About this task: Whenever a line in the entries includes the word "zlib", copy that line out.

Data excerpts:
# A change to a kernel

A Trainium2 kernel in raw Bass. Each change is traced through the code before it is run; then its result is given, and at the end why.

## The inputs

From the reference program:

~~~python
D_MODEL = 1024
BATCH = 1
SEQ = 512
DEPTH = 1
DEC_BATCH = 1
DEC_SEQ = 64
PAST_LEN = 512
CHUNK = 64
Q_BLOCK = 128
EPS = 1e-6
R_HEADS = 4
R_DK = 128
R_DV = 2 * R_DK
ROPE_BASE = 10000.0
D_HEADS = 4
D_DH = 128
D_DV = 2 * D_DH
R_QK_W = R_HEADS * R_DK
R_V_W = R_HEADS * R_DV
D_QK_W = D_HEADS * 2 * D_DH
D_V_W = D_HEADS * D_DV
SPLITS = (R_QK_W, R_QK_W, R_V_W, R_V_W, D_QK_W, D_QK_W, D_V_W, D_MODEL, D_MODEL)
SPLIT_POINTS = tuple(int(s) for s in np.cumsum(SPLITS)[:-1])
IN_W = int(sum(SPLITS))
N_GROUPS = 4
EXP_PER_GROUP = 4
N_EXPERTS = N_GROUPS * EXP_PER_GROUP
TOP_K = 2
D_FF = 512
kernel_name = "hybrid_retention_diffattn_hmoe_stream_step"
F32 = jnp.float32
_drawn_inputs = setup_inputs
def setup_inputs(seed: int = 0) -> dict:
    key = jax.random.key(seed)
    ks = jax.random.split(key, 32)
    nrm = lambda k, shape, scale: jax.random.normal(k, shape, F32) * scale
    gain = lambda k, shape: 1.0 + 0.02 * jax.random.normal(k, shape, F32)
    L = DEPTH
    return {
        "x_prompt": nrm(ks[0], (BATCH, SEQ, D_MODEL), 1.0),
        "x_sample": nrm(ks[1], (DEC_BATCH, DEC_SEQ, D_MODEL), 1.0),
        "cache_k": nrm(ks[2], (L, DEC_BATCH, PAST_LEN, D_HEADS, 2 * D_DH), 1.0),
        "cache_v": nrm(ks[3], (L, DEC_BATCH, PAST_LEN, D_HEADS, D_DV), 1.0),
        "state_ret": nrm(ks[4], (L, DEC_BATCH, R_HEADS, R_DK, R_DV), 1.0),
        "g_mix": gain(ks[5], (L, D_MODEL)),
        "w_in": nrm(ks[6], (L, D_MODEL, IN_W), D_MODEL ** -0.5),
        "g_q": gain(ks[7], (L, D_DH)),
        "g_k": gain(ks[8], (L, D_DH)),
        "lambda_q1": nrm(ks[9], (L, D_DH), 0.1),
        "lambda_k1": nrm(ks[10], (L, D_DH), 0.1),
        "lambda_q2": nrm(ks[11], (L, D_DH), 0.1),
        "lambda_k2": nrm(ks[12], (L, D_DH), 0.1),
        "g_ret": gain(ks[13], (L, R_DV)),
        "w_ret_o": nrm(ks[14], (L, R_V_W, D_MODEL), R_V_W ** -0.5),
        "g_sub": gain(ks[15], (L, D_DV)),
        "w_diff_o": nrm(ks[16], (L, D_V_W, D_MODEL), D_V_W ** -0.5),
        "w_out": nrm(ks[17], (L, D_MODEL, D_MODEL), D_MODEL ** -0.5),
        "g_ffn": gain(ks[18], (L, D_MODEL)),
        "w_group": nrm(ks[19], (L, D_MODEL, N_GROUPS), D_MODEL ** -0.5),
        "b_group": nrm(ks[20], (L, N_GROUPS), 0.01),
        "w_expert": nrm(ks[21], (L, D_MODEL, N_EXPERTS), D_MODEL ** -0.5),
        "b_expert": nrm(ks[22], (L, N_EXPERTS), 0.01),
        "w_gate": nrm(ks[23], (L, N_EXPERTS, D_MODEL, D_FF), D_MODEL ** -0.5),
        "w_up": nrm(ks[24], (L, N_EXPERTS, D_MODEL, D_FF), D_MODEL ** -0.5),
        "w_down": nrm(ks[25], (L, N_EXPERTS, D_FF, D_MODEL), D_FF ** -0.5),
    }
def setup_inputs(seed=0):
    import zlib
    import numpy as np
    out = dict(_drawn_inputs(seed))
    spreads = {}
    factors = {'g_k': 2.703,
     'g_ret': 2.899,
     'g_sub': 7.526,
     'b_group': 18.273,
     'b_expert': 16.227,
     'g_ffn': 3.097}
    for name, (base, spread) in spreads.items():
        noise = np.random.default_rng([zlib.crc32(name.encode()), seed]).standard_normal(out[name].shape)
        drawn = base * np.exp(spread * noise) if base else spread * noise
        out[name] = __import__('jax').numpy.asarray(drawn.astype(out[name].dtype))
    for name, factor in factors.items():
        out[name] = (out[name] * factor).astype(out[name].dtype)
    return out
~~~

Solved exercise:
    import zlib
        noise = np.random.default_rng([zlib.crc32(name.encode()), seed]).standard_normal(out[name].shape)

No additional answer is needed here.